Saved data entries
════
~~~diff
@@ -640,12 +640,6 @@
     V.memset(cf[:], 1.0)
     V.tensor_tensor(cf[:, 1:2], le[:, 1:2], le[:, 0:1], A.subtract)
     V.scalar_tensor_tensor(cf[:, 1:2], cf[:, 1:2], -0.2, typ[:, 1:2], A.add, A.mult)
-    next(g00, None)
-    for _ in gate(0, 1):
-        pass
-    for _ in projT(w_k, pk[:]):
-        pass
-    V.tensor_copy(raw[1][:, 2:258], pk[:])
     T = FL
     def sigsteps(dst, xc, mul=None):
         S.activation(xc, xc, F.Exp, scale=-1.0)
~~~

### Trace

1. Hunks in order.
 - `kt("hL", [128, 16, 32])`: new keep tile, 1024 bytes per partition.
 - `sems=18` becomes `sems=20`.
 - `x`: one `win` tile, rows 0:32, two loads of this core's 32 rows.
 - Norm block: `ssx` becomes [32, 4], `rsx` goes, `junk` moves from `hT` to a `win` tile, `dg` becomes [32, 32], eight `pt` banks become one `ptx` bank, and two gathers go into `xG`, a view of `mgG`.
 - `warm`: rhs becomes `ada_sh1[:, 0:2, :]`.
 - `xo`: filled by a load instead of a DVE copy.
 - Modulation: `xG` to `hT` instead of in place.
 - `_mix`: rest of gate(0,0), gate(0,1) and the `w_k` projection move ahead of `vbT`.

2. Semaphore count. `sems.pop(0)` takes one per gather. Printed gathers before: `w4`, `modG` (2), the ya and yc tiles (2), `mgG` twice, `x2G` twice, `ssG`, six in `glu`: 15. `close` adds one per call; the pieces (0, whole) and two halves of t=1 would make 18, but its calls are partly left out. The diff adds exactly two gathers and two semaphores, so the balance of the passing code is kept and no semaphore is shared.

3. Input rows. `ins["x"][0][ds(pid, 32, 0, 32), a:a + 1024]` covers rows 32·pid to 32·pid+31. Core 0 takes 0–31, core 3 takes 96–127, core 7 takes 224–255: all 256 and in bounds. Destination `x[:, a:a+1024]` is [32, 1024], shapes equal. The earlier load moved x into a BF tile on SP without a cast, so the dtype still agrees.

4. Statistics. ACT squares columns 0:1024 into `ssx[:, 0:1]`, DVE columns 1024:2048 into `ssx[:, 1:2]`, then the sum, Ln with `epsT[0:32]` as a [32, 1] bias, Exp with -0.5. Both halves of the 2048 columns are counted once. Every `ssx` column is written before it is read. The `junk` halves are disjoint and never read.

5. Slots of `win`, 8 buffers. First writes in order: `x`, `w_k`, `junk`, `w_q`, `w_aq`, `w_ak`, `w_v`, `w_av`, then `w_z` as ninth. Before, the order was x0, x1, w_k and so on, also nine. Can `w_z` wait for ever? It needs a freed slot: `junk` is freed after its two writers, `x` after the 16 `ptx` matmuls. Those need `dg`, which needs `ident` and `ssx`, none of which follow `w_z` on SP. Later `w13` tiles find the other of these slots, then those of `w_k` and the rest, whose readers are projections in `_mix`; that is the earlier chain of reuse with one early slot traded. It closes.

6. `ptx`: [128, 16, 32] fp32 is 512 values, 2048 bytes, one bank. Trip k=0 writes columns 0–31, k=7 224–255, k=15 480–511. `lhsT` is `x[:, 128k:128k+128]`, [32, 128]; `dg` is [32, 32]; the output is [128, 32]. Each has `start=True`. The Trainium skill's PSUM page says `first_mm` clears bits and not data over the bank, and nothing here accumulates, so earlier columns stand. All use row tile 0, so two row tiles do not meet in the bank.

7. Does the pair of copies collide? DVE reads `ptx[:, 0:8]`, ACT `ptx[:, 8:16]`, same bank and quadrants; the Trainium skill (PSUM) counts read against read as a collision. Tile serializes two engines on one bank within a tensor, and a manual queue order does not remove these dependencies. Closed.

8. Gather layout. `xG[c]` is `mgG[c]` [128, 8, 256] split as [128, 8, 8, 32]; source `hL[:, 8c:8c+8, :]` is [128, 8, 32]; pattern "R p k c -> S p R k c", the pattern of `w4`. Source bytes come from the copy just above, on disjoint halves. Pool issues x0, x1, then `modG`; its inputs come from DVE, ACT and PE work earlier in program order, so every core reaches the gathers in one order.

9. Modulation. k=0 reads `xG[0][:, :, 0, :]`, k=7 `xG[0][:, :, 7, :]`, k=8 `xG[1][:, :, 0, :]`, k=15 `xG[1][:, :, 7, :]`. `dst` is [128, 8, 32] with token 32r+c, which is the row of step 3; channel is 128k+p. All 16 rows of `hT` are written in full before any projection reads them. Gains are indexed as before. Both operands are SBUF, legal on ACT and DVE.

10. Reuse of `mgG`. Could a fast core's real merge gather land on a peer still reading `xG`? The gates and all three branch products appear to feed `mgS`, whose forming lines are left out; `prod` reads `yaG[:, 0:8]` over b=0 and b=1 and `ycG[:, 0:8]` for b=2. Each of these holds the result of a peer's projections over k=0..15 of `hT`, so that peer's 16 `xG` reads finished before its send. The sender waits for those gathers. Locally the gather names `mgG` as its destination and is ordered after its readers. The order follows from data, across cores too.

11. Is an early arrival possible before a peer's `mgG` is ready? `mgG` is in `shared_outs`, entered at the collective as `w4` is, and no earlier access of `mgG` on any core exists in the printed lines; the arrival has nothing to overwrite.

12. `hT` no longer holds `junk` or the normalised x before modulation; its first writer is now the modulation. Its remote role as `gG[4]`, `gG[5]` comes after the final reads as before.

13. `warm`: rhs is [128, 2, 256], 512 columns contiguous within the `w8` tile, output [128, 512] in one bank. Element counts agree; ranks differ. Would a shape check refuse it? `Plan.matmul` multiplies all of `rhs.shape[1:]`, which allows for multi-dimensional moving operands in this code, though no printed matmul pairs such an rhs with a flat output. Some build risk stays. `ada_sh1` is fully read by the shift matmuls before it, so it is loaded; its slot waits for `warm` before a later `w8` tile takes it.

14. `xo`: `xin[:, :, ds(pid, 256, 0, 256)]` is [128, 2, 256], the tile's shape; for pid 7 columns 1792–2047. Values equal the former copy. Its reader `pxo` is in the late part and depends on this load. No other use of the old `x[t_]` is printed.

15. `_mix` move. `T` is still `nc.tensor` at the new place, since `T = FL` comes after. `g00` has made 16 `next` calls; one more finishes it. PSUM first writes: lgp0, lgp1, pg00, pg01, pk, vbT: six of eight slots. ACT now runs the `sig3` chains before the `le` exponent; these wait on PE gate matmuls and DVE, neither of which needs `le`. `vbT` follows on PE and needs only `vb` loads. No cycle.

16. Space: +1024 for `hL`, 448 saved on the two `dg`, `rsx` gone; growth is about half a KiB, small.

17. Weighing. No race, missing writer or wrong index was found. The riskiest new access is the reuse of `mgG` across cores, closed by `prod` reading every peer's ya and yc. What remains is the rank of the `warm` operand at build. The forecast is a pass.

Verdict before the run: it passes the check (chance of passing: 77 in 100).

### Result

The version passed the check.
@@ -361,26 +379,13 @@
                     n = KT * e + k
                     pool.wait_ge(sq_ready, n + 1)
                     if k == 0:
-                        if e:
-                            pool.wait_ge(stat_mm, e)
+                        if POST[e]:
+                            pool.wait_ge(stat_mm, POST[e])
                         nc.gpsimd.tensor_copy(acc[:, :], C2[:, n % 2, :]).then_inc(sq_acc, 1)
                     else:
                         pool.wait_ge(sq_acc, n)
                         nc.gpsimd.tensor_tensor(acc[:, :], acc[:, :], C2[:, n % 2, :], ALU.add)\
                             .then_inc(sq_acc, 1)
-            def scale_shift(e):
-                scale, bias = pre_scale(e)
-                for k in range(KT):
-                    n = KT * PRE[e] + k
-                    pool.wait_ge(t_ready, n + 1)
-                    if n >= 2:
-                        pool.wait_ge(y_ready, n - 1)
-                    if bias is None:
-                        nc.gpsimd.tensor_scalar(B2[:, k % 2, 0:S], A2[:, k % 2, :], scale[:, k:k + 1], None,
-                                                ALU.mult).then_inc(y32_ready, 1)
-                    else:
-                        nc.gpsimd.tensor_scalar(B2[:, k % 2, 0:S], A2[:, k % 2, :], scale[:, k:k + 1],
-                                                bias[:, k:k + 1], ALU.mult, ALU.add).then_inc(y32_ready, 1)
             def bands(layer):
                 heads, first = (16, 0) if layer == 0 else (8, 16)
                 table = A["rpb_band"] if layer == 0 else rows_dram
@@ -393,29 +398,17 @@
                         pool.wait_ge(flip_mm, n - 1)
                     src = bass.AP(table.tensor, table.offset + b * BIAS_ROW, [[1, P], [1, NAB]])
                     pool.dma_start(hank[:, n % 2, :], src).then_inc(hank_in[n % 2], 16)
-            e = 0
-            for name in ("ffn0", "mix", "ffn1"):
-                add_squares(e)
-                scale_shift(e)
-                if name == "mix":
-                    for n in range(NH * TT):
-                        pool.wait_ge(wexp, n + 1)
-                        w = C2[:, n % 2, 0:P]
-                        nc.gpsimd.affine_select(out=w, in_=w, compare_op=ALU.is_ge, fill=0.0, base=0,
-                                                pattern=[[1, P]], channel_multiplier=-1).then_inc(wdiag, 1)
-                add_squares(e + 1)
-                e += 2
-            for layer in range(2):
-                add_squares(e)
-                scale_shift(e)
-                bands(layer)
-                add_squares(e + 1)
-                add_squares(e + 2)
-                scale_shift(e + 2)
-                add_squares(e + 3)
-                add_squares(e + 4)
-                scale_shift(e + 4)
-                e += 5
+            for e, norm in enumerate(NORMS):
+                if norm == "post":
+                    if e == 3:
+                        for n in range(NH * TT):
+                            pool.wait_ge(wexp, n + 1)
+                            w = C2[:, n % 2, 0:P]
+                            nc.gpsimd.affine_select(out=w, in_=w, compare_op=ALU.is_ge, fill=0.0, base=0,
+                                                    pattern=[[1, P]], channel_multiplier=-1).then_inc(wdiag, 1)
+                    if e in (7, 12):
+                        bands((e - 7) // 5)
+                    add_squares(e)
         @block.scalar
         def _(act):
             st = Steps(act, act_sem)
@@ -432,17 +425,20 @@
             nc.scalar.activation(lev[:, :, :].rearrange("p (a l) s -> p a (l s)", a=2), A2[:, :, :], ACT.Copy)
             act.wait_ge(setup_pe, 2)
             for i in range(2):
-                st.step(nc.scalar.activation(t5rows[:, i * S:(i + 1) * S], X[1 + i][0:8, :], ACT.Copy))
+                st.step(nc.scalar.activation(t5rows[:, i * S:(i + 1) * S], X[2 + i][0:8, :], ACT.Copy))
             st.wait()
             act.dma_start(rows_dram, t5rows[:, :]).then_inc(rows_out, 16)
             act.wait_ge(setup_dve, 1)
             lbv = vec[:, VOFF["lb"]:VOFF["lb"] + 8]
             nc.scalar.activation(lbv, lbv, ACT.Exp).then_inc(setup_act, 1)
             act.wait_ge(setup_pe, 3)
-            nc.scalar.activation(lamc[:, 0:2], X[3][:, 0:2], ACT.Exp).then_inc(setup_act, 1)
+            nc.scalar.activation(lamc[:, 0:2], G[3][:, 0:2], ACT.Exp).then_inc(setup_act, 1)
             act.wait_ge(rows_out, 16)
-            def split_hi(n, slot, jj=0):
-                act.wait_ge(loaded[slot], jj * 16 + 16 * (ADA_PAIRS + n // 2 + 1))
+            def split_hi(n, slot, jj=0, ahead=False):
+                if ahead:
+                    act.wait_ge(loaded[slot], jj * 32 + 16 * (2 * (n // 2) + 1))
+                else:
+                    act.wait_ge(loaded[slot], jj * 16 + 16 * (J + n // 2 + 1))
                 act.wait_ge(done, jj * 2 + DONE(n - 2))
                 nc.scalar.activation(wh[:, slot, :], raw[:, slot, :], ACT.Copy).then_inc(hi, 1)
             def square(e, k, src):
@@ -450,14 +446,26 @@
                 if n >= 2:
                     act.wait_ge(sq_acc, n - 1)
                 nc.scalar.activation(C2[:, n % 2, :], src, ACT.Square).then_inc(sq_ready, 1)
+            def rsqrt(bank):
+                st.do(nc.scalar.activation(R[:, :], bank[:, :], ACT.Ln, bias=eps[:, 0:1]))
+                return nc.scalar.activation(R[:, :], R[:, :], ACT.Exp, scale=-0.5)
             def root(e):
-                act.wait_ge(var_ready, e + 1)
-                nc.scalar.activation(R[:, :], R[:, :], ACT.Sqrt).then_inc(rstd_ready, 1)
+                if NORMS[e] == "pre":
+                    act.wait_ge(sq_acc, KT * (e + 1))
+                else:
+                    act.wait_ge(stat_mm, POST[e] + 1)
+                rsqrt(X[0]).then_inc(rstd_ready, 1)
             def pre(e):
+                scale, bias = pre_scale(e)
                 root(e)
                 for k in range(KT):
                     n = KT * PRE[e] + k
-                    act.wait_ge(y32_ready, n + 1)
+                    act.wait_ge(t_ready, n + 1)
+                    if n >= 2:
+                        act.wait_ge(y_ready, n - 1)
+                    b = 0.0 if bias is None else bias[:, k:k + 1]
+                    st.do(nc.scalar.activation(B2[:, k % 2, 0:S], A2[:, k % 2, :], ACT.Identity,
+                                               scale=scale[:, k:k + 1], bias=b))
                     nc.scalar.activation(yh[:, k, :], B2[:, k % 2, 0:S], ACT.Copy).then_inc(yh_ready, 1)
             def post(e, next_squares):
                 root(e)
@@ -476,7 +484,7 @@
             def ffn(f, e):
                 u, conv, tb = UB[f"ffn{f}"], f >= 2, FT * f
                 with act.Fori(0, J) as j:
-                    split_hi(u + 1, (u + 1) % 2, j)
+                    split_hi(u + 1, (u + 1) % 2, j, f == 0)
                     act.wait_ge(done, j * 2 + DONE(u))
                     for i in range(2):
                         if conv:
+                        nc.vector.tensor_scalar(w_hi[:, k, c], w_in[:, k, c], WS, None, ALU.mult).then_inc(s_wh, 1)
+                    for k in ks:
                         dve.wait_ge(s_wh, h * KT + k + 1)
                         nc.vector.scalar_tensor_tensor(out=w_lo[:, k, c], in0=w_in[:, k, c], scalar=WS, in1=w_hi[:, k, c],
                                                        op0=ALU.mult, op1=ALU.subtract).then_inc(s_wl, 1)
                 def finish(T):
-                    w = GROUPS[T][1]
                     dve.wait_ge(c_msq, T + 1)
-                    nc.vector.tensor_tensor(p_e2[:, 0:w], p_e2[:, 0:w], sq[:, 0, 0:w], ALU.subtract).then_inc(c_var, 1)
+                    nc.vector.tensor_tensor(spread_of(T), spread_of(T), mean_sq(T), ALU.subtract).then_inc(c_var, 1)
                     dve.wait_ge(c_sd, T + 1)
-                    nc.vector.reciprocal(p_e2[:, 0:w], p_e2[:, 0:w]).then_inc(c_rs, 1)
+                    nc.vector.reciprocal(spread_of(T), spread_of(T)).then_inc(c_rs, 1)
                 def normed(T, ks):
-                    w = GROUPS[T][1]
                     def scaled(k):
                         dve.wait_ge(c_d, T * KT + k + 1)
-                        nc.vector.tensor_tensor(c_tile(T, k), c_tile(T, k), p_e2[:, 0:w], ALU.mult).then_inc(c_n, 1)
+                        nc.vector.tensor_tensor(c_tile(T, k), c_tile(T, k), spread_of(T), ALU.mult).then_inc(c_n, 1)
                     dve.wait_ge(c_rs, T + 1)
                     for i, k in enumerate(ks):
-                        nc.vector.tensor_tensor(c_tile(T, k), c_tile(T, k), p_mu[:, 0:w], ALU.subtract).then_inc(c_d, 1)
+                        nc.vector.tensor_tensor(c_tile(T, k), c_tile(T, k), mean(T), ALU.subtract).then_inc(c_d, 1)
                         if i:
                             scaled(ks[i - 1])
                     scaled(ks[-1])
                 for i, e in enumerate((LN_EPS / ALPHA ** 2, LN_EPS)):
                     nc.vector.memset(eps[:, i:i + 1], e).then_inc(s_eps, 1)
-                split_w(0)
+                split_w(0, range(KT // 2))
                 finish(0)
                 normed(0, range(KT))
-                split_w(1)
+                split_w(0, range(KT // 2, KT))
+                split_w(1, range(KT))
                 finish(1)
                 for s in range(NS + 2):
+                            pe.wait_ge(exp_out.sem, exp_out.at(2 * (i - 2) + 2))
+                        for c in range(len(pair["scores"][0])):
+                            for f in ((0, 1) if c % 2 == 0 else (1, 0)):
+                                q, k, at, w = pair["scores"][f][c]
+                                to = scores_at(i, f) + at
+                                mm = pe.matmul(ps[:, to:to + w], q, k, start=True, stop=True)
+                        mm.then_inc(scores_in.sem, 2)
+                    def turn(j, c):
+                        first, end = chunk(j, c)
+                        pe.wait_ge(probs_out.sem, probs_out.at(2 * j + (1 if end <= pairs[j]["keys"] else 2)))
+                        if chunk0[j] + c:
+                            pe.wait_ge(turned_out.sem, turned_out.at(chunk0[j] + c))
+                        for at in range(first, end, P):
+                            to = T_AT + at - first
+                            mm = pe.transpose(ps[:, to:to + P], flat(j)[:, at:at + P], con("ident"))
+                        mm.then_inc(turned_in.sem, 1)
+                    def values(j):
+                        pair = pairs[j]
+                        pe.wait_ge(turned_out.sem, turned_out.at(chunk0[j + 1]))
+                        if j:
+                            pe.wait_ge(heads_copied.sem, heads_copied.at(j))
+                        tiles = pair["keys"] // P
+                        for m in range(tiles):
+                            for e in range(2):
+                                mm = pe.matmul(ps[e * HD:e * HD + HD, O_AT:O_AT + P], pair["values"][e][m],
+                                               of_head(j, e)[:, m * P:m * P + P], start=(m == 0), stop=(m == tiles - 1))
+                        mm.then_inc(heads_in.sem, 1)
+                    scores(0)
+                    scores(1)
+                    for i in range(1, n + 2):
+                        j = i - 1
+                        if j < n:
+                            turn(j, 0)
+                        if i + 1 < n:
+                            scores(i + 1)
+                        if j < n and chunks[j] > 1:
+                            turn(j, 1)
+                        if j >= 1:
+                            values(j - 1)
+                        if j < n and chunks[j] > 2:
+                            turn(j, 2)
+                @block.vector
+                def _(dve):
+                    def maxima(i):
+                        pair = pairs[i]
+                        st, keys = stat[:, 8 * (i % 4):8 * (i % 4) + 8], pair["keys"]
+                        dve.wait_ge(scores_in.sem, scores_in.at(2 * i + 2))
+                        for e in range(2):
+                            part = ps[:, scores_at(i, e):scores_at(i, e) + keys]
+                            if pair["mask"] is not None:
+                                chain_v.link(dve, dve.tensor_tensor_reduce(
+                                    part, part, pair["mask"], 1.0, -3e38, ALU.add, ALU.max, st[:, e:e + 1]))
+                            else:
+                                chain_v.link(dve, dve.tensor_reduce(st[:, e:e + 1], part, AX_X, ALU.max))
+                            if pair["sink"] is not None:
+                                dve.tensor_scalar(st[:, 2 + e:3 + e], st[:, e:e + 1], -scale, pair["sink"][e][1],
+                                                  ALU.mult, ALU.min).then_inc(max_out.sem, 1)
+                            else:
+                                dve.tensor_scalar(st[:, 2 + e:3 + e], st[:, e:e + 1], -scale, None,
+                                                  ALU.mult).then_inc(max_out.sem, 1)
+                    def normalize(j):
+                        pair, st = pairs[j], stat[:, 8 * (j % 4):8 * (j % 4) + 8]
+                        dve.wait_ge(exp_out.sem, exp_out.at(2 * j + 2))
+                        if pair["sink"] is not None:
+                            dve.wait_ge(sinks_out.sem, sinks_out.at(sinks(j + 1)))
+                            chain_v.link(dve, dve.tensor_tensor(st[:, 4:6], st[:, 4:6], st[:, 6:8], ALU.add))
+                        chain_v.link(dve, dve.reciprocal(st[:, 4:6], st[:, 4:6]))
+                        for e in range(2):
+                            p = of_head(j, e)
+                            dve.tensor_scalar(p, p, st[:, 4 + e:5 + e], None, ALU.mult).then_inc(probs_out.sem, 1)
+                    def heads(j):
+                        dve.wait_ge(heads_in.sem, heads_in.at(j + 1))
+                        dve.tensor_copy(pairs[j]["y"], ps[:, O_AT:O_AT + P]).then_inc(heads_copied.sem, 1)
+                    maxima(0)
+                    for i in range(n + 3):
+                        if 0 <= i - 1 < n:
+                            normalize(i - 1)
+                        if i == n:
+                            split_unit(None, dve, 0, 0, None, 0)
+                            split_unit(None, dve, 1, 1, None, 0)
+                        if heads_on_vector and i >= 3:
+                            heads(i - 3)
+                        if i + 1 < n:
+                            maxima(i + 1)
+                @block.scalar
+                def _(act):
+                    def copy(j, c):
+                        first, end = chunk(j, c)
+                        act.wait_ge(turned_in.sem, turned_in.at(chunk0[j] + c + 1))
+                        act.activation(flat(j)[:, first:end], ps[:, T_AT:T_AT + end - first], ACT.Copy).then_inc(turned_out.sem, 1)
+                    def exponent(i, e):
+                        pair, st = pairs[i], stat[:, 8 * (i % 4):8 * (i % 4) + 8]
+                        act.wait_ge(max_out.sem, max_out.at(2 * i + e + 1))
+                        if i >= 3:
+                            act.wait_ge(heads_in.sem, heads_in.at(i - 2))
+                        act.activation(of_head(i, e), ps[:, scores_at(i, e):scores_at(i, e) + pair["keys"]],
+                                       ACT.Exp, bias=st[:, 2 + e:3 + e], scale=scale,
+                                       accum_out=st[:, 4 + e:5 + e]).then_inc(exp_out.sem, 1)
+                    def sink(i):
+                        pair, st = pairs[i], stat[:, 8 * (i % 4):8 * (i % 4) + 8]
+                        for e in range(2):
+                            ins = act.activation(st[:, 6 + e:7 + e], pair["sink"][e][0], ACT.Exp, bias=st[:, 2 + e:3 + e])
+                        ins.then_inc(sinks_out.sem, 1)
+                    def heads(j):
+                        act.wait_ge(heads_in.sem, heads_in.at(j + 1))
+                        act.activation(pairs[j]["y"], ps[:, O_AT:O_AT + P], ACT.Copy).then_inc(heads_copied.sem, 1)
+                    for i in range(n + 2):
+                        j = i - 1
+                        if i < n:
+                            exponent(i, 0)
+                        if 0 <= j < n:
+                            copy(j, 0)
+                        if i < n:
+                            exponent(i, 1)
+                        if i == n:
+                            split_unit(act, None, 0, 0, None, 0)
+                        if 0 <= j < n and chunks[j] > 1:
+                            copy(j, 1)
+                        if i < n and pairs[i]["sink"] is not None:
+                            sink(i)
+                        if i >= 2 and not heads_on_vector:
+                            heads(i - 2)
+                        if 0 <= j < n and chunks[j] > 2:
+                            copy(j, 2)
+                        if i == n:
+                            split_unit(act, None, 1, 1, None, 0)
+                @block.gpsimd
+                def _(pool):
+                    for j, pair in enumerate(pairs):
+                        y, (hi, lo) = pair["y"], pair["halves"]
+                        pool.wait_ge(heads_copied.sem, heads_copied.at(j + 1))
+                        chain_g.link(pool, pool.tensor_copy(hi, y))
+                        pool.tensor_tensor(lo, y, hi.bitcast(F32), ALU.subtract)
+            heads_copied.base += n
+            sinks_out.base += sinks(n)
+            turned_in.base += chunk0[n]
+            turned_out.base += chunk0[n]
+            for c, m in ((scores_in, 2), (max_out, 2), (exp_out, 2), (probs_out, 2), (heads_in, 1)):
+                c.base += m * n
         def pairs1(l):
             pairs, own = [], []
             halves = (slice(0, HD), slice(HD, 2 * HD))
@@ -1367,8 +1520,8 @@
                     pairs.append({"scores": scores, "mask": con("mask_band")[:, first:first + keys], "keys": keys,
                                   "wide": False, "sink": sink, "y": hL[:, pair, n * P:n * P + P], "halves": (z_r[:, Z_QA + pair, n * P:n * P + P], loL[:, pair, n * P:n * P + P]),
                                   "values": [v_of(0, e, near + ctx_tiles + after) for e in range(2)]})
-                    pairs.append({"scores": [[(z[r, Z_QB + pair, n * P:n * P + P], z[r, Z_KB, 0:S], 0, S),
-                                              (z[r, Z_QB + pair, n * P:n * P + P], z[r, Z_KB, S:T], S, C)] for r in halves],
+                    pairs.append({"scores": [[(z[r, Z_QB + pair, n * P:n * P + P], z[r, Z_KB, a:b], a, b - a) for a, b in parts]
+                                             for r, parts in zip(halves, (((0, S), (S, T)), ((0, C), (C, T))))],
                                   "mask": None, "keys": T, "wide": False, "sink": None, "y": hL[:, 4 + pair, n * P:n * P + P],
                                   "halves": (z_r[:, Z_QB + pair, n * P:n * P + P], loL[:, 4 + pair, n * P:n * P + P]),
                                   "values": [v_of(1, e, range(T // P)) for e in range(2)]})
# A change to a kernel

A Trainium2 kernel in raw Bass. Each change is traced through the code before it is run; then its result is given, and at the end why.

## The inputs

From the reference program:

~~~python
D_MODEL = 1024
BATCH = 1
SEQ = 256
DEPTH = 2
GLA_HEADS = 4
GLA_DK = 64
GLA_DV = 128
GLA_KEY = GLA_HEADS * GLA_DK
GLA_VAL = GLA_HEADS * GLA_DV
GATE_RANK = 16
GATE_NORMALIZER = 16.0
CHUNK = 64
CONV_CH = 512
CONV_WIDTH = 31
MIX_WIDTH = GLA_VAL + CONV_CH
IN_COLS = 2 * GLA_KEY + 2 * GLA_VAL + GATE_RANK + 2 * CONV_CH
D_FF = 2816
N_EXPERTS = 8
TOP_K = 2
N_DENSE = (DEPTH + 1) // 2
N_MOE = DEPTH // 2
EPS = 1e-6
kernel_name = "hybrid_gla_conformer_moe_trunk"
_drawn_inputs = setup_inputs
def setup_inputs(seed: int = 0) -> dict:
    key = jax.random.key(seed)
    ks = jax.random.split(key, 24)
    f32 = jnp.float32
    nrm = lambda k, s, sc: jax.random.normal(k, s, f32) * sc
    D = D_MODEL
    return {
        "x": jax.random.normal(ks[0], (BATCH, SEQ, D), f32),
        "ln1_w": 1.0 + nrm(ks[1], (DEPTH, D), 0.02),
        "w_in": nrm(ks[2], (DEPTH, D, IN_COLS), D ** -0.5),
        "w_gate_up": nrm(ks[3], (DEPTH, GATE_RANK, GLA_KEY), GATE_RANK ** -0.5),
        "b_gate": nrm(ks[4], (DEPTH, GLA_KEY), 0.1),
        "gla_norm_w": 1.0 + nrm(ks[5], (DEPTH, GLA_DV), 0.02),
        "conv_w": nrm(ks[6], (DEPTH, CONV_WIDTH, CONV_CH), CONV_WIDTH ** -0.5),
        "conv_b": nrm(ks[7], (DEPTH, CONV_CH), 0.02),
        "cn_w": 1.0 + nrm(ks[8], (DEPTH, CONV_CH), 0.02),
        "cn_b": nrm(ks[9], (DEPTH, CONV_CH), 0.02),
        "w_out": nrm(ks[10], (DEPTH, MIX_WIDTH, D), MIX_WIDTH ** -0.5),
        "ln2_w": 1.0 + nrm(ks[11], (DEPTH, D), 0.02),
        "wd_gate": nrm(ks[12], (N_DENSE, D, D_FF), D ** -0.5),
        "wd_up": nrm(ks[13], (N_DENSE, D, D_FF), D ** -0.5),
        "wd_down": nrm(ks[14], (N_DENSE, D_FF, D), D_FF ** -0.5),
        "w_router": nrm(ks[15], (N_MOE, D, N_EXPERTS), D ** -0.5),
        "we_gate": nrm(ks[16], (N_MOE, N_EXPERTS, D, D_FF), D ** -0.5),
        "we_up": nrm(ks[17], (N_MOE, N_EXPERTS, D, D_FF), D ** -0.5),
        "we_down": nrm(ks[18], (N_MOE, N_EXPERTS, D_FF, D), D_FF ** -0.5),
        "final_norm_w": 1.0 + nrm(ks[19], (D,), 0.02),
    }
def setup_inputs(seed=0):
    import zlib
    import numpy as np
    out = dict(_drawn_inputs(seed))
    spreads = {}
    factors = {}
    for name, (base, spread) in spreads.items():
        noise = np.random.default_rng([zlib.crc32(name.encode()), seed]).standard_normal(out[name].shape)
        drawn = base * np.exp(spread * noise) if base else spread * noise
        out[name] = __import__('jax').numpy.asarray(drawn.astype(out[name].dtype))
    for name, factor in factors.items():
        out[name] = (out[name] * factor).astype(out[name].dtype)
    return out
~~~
════
* _ASSIGNED TASK_
Looking at the data above, work out how many lines contain "place" and answer with the figure only.

* _ANSWER SPACE_
2